# Task description
Repeat exactly, and only, the lines of the entries below from the one with "the tail becomes" through the one with "in both copies.", both ends included.

# Exercise materials
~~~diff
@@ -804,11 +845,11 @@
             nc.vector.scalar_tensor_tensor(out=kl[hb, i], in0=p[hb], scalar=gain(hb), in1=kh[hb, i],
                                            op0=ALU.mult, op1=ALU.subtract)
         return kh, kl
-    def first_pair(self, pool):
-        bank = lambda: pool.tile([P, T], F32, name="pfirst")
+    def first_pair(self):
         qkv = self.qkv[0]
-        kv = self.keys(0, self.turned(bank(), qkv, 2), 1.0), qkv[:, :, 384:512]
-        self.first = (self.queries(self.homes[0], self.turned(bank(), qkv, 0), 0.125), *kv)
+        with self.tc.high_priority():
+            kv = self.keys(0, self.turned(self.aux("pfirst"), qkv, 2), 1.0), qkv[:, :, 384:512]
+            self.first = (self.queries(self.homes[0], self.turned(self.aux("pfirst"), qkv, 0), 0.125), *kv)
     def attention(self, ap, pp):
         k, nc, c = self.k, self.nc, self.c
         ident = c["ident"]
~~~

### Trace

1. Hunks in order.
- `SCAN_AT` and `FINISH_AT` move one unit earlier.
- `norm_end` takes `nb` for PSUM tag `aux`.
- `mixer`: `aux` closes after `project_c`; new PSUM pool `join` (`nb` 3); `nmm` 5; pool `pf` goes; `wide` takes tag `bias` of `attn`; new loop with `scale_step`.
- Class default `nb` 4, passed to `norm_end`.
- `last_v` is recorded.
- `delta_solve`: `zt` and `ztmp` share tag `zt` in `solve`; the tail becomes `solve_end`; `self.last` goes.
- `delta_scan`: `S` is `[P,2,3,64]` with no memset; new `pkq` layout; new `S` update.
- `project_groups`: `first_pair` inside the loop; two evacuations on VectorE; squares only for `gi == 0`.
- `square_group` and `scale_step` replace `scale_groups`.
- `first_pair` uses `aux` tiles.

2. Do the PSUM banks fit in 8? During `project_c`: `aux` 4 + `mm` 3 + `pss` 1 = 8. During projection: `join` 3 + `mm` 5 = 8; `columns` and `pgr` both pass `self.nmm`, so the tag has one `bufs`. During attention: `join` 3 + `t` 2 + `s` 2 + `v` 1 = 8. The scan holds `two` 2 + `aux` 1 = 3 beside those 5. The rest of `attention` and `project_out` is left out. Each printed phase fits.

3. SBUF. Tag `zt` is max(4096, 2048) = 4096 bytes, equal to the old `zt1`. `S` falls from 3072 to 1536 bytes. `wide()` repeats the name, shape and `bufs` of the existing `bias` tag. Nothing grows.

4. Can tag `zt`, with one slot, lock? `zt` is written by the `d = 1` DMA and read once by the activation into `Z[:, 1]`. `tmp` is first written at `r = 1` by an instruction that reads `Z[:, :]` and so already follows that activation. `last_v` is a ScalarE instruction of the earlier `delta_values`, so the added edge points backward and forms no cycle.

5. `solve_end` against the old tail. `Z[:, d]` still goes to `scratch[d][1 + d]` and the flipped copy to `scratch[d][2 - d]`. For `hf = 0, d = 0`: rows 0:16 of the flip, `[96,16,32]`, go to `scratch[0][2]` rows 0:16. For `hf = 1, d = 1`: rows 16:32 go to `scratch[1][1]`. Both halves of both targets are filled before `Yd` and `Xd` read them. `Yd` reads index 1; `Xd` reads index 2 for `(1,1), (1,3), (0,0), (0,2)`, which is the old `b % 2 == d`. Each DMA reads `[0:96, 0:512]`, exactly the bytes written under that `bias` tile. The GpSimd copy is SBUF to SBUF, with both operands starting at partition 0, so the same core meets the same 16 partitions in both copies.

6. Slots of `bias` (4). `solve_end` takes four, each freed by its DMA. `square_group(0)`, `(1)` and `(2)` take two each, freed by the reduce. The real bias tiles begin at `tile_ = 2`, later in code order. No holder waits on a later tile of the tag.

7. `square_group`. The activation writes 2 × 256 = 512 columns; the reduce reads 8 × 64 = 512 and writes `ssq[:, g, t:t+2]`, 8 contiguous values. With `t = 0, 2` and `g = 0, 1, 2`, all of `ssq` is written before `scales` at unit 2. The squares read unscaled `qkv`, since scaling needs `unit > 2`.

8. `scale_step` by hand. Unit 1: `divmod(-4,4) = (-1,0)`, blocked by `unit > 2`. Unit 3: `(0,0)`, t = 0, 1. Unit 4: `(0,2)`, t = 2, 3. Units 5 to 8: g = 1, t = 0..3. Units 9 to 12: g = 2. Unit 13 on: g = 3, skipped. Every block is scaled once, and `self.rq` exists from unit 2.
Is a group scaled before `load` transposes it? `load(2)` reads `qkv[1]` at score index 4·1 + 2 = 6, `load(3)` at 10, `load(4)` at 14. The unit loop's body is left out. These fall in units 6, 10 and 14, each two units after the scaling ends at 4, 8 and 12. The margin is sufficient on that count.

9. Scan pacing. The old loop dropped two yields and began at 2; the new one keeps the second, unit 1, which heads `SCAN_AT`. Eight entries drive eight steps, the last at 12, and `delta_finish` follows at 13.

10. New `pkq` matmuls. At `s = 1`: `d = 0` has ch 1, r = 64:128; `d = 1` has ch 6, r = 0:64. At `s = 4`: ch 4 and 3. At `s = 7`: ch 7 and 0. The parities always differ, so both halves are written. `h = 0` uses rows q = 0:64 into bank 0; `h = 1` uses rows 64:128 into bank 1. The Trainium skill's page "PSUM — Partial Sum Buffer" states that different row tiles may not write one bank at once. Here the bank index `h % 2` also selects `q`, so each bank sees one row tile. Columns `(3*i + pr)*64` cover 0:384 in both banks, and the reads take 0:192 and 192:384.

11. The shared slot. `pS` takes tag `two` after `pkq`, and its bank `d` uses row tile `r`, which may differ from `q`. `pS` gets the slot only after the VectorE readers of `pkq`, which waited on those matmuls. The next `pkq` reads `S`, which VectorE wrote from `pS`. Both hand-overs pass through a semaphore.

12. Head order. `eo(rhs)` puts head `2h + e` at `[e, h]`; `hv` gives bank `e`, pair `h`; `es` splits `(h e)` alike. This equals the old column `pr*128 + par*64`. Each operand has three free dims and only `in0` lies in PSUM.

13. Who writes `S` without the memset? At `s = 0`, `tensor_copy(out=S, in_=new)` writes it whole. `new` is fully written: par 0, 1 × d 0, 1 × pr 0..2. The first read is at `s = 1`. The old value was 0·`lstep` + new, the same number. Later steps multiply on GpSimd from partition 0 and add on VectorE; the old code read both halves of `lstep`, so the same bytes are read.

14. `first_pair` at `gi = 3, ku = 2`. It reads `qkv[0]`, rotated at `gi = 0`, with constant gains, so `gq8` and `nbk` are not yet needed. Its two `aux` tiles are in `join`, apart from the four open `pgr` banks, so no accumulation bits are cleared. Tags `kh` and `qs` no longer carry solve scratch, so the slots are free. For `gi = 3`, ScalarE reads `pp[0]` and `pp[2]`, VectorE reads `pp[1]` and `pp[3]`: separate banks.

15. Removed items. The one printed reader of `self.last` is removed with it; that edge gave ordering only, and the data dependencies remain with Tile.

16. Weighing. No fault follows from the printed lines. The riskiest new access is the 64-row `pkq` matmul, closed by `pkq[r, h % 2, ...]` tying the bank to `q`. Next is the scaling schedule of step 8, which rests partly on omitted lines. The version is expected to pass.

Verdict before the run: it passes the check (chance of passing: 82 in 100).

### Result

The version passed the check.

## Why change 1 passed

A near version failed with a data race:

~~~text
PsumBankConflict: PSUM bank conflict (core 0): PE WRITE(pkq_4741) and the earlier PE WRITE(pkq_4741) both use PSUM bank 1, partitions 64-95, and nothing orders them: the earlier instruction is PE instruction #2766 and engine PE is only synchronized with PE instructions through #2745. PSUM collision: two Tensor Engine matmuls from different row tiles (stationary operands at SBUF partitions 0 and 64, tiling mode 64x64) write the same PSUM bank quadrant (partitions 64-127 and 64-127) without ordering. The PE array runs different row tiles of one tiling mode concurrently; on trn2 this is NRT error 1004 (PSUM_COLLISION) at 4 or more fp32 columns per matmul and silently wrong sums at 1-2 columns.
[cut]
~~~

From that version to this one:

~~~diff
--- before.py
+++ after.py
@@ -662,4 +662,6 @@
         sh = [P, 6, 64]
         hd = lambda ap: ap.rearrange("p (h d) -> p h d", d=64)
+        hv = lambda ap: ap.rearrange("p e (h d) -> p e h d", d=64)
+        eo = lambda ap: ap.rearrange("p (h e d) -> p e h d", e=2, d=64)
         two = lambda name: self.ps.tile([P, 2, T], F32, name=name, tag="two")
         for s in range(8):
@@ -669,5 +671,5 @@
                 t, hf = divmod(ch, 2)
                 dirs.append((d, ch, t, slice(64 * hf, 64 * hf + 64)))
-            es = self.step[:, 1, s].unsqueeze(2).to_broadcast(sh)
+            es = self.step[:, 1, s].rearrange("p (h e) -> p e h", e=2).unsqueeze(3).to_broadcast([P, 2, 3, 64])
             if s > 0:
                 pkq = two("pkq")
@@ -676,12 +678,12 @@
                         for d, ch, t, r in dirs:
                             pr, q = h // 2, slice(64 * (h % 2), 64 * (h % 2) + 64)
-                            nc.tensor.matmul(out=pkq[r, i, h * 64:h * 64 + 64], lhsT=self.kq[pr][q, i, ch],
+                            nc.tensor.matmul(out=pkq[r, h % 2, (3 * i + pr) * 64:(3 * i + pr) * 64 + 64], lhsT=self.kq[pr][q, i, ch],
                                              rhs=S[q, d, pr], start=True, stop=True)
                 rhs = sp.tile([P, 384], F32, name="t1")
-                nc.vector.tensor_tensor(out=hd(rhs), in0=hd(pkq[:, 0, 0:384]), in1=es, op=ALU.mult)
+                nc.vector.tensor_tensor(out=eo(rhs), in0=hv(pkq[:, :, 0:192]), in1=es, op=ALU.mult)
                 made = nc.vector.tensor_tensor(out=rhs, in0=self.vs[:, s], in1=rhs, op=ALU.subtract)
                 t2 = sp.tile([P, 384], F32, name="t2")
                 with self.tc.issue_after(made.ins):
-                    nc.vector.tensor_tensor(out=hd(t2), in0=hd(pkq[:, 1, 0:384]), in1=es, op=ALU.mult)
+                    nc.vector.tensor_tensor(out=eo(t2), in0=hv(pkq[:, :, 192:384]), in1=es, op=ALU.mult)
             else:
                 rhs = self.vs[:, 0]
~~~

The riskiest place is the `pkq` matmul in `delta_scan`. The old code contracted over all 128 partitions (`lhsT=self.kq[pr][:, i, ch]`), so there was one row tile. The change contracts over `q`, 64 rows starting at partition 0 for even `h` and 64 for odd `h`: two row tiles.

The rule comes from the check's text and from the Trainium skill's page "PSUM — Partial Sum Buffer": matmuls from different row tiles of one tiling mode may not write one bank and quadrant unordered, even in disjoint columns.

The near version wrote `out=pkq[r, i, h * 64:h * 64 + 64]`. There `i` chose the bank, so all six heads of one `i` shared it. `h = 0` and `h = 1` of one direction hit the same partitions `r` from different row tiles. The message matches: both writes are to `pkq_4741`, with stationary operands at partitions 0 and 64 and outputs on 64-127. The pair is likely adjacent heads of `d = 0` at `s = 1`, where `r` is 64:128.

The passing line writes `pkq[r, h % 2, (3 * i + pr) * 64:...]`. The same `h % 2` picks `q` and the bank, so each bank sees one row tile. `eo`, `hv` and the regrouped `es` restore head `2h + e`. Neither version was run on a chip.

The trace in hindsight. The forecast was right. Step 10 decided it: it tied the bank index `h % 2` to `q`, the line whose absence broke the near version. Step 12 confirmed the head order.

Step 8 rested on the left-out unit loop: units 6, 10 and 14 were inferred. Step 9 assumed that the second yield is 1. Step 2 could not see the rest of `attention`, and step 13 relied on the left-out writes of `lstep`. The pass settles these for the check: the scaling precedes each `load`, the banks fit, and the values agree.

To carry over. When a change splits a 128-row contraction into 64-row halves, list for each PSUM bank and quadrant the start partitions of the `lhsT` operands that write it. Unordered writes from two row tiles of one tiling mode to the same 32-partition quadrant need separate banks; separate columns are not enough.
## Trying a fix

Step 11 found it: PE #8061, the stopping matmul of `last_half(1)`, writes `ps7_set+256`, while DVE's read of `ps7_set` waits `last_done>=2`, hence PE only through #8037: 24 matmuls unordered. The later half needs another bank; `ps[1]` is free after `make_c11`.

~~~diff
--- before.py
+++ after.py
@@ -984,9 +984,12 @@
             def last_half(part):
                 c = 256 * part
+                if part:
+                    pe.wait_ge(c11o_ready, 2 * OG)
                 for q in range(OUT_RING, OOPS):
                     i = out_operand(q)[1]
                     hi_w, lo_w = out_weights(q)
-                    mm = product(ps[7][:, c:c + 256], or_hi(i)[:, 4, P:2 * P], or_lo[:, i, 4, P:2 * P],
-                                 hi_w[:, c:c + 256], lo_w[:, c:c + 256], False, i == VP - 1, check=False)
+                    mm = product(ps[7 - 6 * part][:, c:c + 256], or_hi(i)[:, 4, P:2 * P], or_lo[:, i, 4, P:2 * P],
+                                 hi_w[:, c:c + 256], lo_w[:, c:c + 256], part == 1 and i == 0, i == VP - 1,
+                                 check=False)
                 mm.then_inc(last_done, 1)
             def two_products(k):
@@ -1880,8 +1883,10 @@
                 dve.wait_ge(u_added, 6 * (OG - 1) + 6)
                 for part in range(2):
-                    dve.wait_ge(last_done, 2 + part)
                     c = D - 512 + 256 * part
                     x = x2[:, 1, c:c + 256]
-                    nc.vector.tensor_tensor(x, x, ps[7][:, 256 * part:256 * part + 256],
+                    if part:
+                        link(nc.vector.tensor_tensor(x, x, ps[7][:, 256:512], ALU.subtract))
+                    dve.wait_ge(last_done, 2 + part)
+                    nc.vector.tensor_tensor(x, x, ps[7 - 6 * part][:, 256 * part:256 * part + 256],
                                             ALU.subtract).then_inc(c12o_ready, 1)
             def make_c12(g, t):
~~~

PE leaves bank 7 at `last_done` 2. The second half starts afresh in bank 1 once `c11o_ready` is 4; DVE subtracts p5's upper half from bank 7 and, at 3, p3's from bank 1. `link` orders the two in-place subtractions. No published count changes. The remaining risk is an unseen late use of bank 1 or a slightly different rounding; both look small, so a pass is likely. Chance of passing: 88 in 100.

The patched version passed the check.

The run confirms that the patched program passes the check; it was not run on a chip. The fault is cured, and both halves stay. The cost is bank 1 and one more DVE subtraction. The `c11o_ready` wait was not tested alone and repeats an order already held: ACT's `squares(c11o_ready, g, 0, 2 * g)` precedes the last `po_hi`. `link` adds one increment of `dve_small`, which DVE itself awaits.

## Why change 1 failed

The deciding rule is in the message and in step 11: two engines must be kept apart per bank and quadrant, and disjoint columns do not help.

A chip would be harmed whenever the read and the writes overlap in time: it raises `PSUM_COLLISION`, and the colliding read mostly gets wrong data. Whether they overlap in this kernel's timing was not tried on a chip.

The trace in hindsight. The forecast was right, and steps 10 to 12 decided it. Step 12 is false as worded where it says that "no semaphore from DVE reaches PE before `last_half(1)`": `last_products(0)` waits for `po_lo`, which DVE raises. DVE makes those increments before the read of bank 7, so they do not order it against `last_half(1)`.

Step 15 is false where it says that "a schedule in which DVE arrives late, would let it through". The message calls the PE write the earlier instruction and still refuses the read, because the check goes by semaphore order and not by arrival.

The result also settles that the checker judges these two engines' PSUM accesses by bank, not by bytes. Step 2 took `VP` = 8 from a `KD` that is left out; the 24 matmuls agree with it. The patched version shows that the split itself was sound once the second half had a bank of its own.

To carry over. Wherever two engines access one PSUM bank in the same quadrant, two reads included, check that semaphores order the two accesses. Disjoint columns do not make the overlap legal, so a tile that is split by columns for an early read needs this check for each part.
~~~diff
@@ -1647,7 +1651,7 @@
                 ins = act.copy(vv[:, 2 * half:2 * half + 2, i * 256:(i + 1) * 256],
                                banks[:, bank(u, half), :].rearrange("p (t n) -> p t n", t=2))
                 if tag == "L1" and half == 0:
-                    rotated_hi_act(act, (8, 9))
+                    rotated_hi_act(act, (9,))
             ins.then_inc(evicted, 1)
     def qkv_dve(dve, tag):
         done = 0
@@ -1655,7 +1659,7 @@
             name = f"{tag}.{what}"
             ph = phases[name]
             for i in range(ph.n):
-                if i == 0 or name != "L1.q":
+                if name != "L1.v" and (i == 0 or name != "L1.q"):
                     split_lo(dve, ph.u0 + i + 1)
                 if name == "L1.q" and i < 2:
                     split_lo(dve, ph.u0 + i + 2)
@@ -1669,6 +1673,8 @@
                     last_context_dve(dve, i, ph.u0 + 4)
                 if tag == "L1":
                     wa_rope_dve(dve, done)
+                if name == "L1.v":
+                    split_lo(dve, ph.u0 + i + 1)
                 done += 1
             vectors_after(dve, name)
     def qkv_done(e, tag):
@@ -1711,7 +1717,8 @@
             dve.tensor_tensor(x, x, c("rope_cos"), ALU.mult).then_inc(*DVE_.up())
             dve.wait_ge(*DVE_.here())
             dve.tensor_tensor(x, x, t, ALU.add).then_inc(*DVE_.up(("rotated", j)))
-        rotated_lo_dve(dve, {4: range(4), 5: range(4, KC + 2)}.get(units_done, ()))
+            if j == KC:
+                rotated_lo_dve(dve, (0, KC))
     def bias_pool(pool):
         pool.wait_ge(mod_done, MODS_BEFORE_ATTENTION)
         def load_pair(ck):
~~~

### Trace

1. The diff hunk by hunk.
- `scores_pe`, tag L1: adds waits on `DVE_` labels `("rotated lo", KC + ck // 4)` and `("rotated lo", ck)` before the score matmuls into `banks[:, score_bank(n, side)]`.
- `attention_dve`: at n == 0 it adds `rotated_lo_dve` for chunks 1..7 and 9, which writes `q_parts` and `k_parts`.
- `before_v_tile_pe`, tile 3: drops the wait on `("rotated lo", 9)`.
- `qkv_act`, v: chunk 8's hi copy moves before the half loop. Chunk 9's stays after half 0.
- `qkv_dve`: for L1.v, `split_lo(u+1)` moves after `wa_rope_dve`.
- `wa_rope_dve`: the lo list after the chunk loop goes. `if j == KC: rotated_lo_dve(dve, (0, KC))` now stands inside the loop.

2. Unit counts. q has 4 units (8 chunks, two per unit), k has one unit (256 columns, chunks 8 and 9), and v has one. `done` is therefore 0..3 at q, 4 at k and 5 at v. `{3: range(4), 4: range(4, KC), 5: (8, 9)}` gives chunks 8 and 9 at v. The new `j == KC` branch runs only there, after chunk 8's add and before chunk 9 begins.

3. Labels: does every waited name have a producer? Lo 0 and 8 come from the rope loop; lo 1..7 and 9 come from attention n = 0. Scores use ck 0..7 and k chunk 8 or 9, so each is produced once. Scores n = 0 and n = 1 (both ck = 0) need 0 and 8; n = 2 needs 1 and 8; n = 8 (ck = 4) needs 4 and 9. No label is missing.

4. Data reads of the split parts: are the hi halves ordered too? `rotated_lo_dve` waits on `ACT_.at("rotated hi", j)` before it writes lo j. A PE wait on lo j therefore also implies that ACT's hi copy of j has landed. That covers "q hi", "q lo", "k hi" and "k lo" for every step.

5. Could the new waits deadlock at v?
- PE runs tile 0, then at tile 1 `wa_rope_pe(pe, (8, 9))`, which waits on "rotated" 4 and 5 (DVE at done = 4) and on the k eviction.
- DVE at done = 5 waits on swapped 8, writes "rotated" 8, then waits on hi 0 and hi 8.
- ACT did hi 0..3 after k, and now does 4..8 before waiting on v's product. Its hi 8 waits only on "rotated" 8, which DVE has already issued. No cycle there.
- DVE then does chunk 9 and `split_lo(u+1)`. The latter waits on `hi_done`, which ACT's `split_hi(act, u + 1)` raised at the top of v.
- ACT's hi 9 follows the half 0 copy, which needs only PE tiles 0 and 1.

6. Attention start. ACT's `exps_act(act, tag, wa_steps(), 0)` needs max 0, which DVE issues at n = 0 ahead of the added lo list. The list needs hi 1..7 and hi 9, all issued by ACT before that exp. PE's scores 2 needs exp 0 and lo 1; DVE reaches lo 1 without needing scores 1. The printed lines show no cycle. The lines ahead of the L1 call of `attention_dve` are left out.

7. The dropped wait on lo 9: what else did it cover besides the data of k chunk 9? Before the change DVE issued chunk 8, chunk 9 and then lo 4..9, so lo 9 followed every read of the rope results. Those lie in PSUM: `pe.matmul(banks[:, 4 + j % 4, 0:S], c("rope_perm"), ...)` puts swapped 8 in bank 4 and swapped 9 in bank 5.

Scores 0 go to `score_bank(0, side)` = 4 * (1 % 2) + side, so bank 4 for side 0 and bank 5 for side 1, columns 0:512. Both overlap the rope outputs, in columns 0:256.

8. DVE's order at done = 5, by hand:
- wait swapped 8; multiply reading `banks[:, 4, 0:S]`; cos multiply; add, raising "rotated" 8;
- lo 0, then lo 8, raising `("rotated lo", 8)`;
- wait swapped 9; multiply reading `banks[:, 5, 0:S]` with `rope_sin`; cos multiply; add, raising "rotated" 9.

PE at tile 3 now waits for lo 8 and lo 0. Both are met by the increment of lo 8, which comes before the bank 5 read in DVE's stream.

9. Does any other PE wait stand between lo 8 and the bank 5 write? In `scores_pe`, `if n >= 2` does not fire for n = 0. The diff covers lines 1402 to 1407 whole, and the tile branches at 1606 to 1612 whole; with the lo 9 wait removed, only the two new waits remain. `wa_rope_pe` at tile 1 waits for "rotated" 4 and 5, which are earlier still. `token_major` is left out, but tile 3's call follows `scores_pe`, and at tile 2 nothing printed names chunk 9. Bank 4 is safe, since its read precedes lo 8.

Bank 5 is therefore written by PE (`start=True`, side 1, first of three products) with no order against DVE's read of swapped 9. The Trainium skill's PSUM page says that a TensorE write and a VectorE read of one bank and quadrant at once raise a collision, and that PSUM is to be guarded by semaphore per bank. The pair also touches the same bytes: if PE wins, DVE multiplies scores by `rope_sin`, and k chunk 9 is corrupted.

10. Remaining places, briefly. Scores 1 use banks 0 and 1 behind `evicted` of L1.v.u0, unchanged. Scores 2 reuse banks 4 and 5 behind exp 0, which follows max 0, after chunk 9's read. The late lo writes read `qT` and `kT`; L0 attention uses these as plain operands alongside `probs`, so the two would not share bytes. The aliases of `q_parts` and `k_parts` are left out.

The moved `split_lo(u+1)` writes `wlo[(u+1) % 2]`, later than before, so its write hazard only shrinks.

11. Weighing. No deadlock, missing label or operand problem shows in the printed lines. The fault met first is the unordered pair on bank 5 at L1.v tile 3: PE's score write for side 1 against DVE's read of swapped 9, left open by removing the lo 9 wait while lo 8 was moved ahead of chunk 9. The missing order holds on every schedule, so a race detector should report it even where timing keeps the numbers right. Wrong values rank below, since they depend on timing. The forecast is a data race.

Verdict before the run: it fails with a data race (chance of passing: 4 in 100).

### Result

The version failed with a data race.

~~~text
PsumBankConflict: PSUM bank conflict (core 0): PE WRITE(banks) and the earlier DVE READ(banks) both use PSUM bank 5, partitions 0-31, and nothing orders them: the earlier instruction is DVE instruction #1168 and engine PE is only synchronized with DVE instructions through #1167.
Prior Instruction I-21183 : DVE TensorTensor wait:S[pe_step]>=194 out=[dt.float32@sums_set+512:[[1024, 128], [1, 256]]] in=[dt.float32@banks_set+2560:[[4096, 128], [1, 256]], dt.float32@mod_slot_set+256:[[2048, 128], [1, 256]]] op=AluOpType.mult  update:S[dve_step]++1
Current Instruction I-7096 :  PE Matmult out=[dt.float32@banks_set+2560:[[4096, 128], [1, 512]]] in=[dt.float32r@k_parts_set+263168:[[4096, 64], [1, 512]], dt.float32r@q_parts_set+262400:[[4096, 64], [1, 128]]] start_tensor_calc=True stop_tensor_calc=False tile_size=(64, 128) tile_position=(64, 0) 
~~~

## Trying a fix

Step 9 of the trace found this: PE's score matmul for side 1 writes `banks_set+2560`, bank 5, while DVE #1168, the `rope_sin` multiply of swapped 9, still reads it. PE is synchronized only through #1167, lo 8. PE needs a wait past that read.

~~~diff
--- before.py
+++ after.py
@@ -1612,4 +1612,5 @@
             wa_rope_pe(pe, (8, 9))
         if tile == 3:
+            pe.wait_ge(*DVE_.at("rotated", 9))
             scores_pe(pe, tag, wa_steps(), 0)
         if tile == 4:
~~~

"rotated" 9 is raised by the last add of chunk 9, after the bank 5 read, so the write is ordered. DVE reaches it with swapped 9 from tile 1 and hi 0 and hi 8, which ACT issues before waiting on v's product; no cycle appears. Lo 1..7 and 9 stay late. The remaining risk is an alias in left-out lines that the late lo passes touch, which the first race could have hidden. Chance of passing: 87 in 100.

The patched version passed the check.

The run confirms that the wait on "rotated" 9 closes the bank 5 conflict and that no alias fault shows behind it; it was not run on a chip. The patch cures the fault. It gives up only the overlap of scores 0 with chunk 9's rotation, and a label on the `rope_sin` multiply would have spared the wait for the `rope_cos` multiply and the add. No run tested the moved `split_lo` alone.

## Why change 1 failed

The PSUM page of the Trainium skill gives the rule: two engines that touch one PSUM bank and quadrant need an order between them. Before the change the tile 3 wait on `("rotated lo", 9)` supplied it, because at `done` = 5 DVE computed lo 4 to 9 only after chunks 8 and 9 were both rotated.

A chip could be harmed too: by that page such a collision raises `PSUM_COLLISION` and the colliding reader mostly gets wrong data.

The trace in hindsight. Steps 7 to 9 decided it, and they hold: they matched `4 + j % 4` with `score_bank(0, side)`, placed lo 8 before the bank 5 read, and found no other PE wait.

# Result of this exercise
- `delta_solve`: `zt` and `ztmp` share tag `zt` in `solve`; the tail becomes `solve_end`; `self.last` goes.
- `delta_scan`: `S` is `[P,2,3,64]` with no memset; new `pkq` layout; new `S` update.
- `project_groups`: `first_pair` inside the loop; two evacuations on VectorE; squares only for `gi == 0`.
- `square_group` and `scale_step` replace `scale_groups`.
- `first_pair` uses `aux` tiles.

2. Do the PSUM banks fit in 8? During `project_c`: `aux` 4 + `mm` 3 + `pss` 1 = 8. During projection: `join` 3 + `mm` 5 = 8; `columns` and `pgr` both pass `self.nmm`, so the tag has one `bufs`. During attention: `join` 3 + `t` 2 + `s` 2 + `v` 1 = 8. The scan holds `two` 2 + `aux` 1 = 3 beside those 5. The rest of `attention` and `project_out` is left out. Each printed phase fits.

3. SBUF. Tag `zt` is max(4096, 2048) = 4096 bytes, equal to the old `zt1`. `S` falls from 3072 to 1536 bytes. `wide()` repeats the name, shape and `bufs` of the existing `bias` tag. Nothing grows.

4. Can tag `zt`, with one slot, lock? `zt` is written by the `d = 1` DMA and read once by the activation into `Z[:, 1]`. `tmp` is first written at `r = 1` by an instruction that reads `Z[:, :]` and so already follows that activation. `last_v` is a ScalarE instruction of the earlier `delta_values`, so the added edge points backward and forms no cycle.

5. `solve_end` against the old tail. `Z[:, d]` still goes to `scratch[d][1 + d]` and the flipped copy to `scratch[d][2 - d]`. For `hf = 0, d = 0`: rows 0:16 of the flip, `[96,16,32]`, go to `scratch[0][2]` rows 0:16. For `hf = 1, d = 1`: rows 16:32 go to `scratch[1][1]`. Both halves of both targets are filled before `Yd` and `Xd` read them. `Yd` reads index 1; `Xd` reads index 2 for `(1,1), (1,3), (0,0), (0,2)`, which is the old `b % 2 == d`. Each DMA reads `[0:96, 0:512]`, exactly the bytes written under that `bias` tile. The GpSimd copy is SBUF to SBUF, with both operands starting at partition 0, so the same core meets the same 16 partitions in both copies.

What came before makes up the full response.